Try it
Please return the lines below verbatim, beginning at the one that has "C_SCALE = (C_NOPE + C_ROPE) ** -0.5" and stopping after the one that has "router_bias: float32 [2, 64]", and add no other lines.

Available data START

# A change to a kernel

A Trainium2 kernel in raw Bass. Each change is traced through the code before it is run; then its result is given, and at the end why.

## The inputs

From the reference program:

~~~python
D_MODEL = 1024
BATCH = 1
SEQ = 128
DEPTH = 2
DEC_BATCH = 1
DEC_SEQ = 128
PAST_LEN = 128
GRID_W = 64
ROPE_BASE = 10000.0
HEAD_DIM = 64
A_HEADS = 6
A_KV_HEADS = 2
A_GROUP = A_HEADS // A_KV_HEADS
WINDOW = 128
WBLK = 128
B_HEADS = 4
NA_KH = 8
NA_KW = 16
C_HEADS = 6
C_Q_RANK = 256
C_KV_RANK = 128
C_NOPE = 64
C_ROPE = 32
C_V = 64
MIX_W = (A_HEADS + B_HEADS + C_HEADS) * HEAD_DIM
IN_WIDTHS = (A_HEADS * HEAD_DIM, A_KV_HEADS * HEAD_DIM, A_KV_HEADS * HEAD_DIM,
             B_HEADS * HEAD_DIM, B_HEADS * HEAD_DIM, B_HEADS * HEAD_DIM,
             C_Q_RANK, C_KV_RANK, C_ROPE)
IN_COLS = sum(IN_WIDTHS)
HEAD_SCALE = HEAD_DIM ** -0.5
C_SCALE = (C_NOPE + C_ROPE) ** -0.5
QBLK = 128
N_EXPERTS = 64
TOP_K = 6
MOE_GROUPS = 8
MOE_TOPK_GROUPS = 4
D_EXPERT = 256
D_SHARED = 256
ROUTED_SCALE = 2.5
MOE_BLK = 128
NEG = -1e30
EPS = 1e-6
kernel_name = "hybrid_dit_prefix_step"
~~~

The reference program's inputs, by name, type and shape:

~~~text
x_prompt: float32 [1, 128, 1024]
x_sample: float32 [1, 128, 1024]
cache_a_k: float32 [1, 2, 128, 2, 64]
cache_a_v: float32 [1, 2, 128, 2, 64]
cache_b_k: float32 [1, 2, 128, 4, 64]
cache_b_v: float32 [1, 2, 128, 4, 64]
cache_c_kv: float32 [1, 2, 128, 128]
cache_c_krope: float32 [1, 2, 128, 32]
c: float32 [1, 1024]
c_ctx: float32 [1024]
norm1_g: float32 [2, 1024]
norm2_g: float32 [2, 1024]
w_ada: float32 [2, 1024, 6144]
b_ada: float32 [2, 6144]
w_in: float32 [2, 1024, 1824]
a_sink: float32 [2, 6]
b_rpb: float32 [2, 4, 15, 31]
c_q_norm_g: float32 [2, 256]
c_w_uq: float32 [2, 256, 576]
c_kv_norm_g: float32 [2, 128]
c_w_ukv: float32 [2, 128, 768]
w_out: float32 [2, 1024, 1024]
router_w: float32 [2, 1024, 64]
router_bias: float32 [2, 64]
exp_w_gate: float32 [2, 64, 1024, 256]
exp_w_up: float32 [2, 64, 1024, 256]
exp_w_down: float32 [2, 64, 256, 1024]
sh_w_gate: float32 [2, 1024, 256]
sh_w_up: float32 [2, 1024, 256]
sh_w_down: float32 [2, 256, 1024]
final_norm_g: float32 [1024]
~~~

Available data END

Task response
C_SCALE = (C_NOPE + C_ROPE) ** -0.5
QBLK = 128
N_EXPERTS = 64
TOP_K = 6
MOE_GROUPS = 8
MOE_TOPK_GROUPS = 4
D_EXPERT = 256
D_SHARED = 256
ROUTED_SCALE = 2.5
MOE_BLK = 128
NEG = -1e30
EPS = 1e-6
kernel_name = "hybrid_dit_prefix_step"
~~~

The reference program's inputs, by name, type and shape:

~~~text
x_prompt: float32 [1, 128, 1024]
x_sample: float32 [1, 128, 1024]
cache_a_k: float32 [1, 2, 128, 2, 64]
cache_a_v: float32 [1, 2, 128, 2, 64]
cache_b_k: float32 [1, 2, 128, 4, 64]
cache_b_v: float32 [1, 2, 128, 4, 64]
cache_c_kv: float32 [1, 2, 128, 128]
cache_c_krope: float32 [1, 2, 128, 32]
c: float32 [1, 1024]
c_ctx: float32 [1024]
norm1_g: float32 [2, 1024]
norm2_g: float32 [2, 1024]
w_ada: float32 [2, 1024, 6144]
b_ada: float32 [2, 6144]
w_in: float32 [2, 1024, 1824]
a_sink: float32 [2, 6]
b_rpb: float32 [2, 4, 15, 31]
c_q_norm_g: float32 [2, 256]
c_w_uq: float32 [2, 256, 576]
c_kv_norm_g: float32 [2, 128]
c_w_ukv: float32 [2, 128, 768]
w_out: float32 [2, 1024, 1024]
router_w: float32 [2, 1024, 64]
router_bias: float32 [2, 64]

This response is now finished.